## Problem to solve
Retype the records exactly, with nothing added or dropped.

## Data supplied
★ ★ ★

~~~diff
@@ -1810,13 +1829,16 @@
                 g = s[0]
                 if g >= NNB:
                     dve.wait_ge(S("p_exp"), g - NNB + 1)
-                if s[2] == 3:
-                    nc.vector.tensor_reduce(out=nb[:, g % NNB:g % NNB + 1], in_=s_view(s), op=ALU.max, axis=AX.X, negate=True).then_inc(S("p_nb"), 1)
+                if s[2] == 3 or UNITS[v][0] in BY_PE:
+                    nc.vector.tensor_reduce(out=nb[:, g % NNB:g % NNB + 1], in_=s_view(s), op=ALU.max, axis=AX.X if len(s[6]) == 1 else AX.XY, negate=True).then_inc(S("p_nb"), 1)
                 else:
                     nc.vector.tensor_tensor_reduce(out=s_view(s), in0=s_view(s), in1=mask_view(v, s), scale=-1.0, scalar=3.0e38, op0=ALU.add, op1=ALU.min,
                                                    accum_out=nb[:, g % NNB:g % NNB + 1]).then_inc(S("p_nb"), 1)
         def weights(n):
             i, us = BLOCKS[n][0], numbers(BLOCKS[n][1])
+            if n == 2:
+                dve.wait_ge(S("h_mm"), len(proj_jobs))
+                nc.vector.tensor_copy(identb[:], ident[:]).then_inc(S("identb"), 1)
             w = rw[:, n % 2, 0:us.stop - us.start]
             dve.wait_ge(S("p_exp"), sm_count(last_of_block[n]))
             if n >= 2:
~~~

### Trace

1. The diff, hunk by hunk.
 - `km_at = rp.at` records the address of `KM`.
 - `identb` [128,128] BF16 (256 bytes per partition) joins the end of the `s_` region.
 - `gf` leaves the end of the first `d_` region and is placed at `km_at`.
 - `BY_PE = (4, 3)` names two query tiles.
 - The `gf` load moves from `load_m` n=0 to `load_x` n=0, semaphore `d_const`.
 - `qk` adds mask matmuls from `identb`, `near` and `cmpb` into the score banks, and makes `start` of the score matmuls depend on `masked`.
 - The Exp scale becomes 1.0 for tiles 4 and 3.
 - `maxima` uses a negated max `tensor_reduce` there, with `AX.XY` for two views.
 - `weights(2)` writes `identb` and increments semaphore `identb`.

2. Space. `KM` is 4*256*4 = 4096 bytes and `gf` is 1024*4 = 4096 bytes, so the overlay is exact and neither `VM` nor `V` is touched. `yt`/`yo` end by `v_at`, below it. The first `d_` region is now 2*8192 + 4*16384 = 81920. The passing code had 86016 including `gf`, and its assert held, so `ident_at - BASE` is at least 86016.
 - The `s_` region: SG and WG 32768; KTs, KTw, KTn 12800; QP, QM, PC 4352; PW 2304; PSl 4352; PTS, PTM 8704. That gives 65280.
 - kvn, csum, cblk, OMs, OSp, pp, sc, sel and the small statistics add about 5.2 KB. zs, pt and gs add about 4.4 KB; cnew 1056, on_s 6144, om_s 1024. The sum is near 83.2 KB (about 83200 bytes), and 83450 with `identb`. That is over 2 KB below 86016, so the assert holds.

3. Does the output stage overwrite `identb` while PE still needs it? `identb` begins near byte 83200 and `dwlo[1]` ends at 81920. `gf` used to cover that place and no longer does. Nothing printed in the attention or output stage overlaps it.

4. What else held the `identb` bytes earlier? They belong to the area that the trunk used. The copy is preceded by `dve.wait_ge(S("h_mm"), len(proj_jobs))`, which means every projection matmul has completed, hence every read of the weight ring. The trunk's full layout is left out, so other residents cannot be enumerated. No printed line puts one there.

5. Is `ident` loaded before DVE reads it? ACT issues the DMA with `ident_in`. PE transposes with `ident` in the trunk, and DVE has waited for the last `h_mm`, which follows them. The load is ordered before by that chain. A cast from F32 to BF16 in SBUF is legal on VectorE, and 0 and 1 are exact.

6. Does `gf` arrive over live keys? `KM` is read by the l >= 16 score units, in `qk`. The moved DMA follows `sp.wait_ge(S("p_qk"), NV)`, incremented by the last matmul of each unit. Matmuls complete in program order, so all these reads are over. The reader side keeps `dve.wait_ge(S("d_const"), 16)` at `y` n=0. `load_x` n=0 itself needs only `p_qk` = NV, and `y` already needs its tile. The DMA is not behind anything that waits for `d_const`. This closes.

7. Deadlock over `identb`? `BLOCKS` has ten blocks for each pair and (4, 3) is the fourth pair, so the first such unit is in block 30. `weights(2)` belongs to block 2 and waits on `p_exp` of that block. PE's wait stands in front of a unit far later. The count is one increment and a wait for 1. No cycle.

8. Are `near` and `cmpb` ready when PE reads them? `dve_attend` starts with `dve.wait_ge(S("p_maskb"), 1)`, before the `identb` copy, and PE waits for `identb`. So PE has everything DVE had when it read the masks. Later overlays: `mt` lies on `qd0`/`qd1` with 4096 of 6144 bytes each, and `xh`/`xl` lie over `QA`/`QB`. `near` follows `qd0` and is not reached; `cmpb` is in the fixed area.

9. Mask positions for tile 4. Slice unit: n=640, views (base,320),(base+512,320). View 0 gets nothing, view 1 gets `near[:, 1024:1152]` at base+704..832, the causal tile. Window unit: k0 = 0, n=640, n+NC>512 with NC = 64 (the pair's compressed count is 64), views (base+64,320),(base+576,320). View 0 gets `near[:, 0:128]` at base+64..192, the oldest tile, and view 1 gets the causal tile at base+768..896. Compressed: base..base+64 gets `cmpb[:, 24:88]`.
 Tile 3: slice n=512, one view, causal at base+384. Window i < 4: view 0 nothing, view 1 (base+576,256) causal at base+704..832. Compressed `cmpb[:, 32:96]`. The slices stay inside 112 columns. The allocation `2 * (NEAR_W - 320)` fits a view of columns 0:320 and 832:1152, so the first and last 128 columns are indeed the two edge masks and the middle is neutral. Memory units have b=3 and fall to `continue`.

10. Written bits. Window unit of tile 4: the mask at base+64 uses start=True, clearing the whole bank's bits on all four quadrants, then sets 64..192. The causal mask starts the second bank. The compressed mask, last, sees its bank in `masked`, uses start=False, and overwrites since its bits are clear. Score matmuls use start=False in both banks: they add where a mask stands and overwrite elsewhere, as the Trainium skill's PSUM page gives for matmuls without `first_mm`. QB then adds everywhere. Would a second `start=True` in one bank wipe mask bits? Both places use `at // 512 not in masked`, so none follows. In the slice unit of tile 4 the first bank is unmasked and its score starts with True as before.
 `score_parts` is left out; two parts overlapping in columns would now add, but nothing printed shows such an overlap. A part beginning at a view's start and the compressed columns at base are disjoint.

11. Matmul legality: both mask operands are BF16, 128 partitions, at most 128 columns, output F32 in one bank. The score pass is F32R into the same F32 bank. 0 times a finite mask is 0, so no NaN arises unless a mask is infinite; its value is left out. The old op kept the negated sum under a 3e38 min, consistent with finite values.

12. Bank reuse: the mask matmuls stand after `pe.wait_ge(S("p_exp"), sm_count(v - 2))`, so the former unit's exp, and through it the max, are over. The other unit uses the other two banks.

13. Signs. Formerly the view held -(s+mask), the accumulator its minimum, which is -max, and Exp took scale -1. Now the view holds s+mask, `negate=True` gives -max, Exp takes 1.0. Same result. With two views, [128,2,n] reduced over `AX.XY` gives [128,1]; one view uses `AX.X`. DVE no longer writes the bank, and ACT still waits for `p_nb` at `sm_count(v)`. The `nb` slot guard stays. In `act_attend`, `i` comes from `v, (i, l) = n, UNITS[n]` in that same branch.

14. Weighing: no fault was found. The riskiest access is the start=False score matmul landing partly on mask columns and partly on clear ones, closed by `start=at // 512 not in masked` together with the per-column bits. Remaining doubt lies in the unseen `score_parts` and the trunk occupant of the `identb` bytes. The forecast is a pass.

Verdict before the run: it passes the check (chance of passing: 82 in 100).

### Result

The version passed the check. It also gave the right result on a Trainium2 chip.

★ ★ ★

## Solved problem
~~~diff
@@ -1810,13 +1829,16 @@
                 g = s[0]
                 if g >= NNB:
                     dve.wait_ge(S("p_exp"), g - NNB + 1)
-                if s[2] == 3:
-                    nc.vector.tensor_reduce(out=nb[:, g % NNB:g % NNB + 1], in_=s_view(s), op=ALU.max, axis=AX.X, negate=True).then_inc(S("p_nb"), 1)
+                if s[2] == 3 or UNITS[v][0] in BY_PE:
+                    nc.vector.tensor_reduce(out=nb[:, g % NNB:g % NNB + 1], in_=s_view(s), op=ALU.max, axis=AX.X if len(s[6]) == 1 else AX.XY, negate=True).then_inc(S("p_nb"), 1)
                 else:
                     nc.vector.tensor_tensor_reduce(out=s_view(s), in0=s_view(s), in1=mask_view(v, s), scale=-1.0, scalar=3.0e38, op0=ALU.add, op1=ALU.min,
                                                    accum_out=nb[:, g % NNB:g % NNB + 1]).then_inc(S("p_nb"), 1)
         def weights(n):
             i, us = BLOCKS[n][0], numbers(BLOCKS[n][1])
+            if n == 2:
+                dve.wait_ge(S("h_mm"), len(proj_jobs))
+                nc.vector.tensor_copy(identb[:], ident[:]).then_inc(S("identb"), 1)
             w = rw[:, n % 2, 0:us.stop - us.start]
             dve.wait_ge(S("p_exp"), sm_count(last_of_block[n]))
             if n >= 2:
~~~

### Trace

1. The diff, hunk by hunk.
 - `km_at = rp.at` records the address of `KM`.
 - `identb` [128,128] BF16 (256 bytes per partition) joins the end of the `s_` region.
 - `gf` leaves the end of the first `d_` region and is placed at `km_at`.
 - `BY_PE = (4, 3)` names two query tiles.
 - The `gf` load moves from `load_m` n=0 to `load_x` n=0, semaphore `d_const`.
 - `qk` adds mask matmuls from `identb`, `near` and `cmpb` into the score banks, and makes `start` of the score matmuls depend on `masked`.
 - The Exp scale becomes 1.0 for tiles 4 and 3.
 - `maxima` uses a negated max `tensor_reduce` there, with `AX.XY` for two views.
 - `weights(2)` writes `identb` and increments semaphore `identb`.

2. Space. `KM` is 4*256*4 = 4096 bytes and `gf` is 1024*4 = 4096 bytes, so the overlay is exact and neither `VM` nor `V` is touched. `yt`/`yo` end by `v_at`, below it. The first `d_` region is now 2*8192 + 4*16384 = 81920. The passing code had 86016 including `gf`, and its assert held, so `ident_at - BASE` is at least 86016.
 - The `s_` region: SG and WG 32768; KTs, KTw, KTn 12800; QP, QM, PC 4352; PW 2304; PSl 4352; PTS, PTM 8704. That gives 65280.
 - kvn, csum, cblk, OMs, OSp, pp, sc, sel and the small statistics add about 5.2 KB. zs, pt and gs add about 4.4 KB; cnew 1056, on_s 6144, om_s 1024. The sum is near 83.2 KB (about 83200 bytes), and 83450 with `identb`. That is over 2 KB below 86016, so the assert holds.

3. Does the output stage overwrite `identb` while PE still needs it? `identb` begins near byte 83200 and `dwlo[1]` ends at 81920. `gf` used to cover that place and no longer does. Nothing printed in the attention or output stage overlaps it.

4. What else held the `identb` bytes earlier? They belong to the area that the trunk used. The copy is preceded by `dve.wait_ge(S("h_mm"), len(proj_jobs))`, which means every projection matmul has completed, hence every read of the weight ring. The trunk's full layout is left out, so other residents cannot be enumerated. No printed line puts one there.

5. Is `ident` loaded before DVE reads it? ACT issues the DMA with `ident_in`. PE transposes with `ident` in the trunk, and DVE has waited for the last `h_mm`, which follows them. The load is ordered before by that chain. A cast from F32 to BF16 in SBUF is legal on VectorE, and 0 and 1 are exact.

6. Does `gf` arrive over live keys? `KM` is read by the l >= 16 score units, in `qk`. The moved DMA follows `sp.wait_ge(S("p_qk"), NV)`, incremented by the last matmul of each unit. Matmuls complete in program order, so all these reads are over. The reader side keeps `dve.wait_ge(S("d_const"), 16)` at `y` n=0. `load_x` n=0 itself needs only `p_qk` = NV, and `y` already needs its tile. The DMA is not behind anything that waits for `d_const`. This closes.

7. Deadlock over `identb`? `BLOCKS` has ten blocks for each pair and (4, 3) is the fourth pair, so the first such unit is in block 30. `weights(2)` belongs to block 2 and waits on `p_exp` of that block. PE's wait stands in front of a unit far later. The count is one increment and a wait for 1. No cycle.

8. Are `near` and `cmpb` ready when PE reads them? `dve_attend` starts with `dve.wait_ge(S("p_maskb"), 1)`, before the `identb` copy, and PE waits for `identb`. So PE has everything DVE had when it read the masks. Later overlays: `mt` lies on `qd0`/`qd1` with 4096 of 6144 bytes each, and `xh`/`xl` lie over `QA`/`QB`. `near` follows `qd0` and is not reached; `cmpb` is in the fixed area.

9. Mask positions for tile 4. Slice unit: n=640, views (base,320),(base+512,320). View 0 gets nothing, view 1 gets `near[:, 1024:1152]` at base+704..832, the causal tile. Window unit: k0 = 0, n=640, n+NC>512 with NC = 64 (the pair's compressed count is 64), views (base+64,320),(base+576,320). View 0 gets `near[:, 0:128]` at base+64..192, the oldest tile, and view 1 gets the causal tile at base+768..896. Compressed: base..base+64 gets `cmpb[:, 24:88]`.
 Tile 3: slice n=512, one view, causal at base+384. Window i < 4: view 0 nothing, view 1 (base+576,256) causal at base+704..832. Compressed `cmpb[:, 32:96]`. The slices stay inside 112 columns. The allocation `2 * (NEAR_W - 320)` fits a view of columns 0:320 and 832:1152, so the first and last 128 columns are indeed the two edge masks and the middle is neutral. Memory units have b=3 and fall to `continue`.

10. Written bits. Window unit of tile 4: the mask at base+64 uses start=True, clearing the whole bank's bits on all four quadrants, then sets 64..192. The causal mask starts the second bank. The compressed mask, last, sees its bank in `masked`, uses start=False, and overwrites since its bits are clear. Score matmuls use start=False in both banks: they add where a mask stands and overwrite elsewhere, as the Trainium skill's PSUM page gives for matmuls without `first_mm`. QB then adds everywhere. Would a second `start=True` in one bank wipe mask bits? Both places use `at // 512 not in masked`, so none follows. In the slice unit of tile 4 the first bank is unmasked and its score starts with True as before.
 `score_parts` is left out; two parts overlapping in columns would now add, but nothing printed shows such an overlap. A part beginning at a view's start and the compressed columns at base are disjoint.

11. Matmul legality: both mask operands are BF16, 128 partitions, at most 128 columns, output F32 in one bank. The score pass is F32R into the same F32 bank. 0 times a finite mask is 0, so no NaN arises unless a mask is infinite; its value is left out. The old op kept the negated sum under a 3e38 min, consistent with finite values.

12. Bank reuse: the mask matmuls stand after `pe.wait_ge(S("p_exp"), sm_count(v - 2))`, so the former unit's exp, and through it the max, are over. The other unit uses the other two banks.

13. Signs. Formerly the view held -(s+mask), the accumulator its minimum, which is -max, and Exp took scale -1. Now the view holds s+mask, `negate=True` gives -max, Exp takes 1.0. Same result. With two views, [128,2,n] reduced over `AX.XY` gives [128,1]; one view uses `AX.X`. DVE no longer writes the bank, and ACT still waits for `p_nb` at `sm_count(v)`. The `nb` slot guard stays. In `act_attend`, `i` comes from `v, (i, l) = n, UNITS[n]` in that same branch.

14. Weighing: no fault was found. The riskiest access is the start=False score matmul landing partly on mask columns and partly on clear ones, closed by `start=at // 512 not in masked` together with the per-column bits. Remaining doubt lies in the unseen `score_parts` and the trunk occupant of the `identb` bytes. The forecast is a pass.

Verdict before the run: it passes the check (chance of passing: 82 in 100).

### Result

The version passed the check. It also gave the right result on a Trainium2 chip.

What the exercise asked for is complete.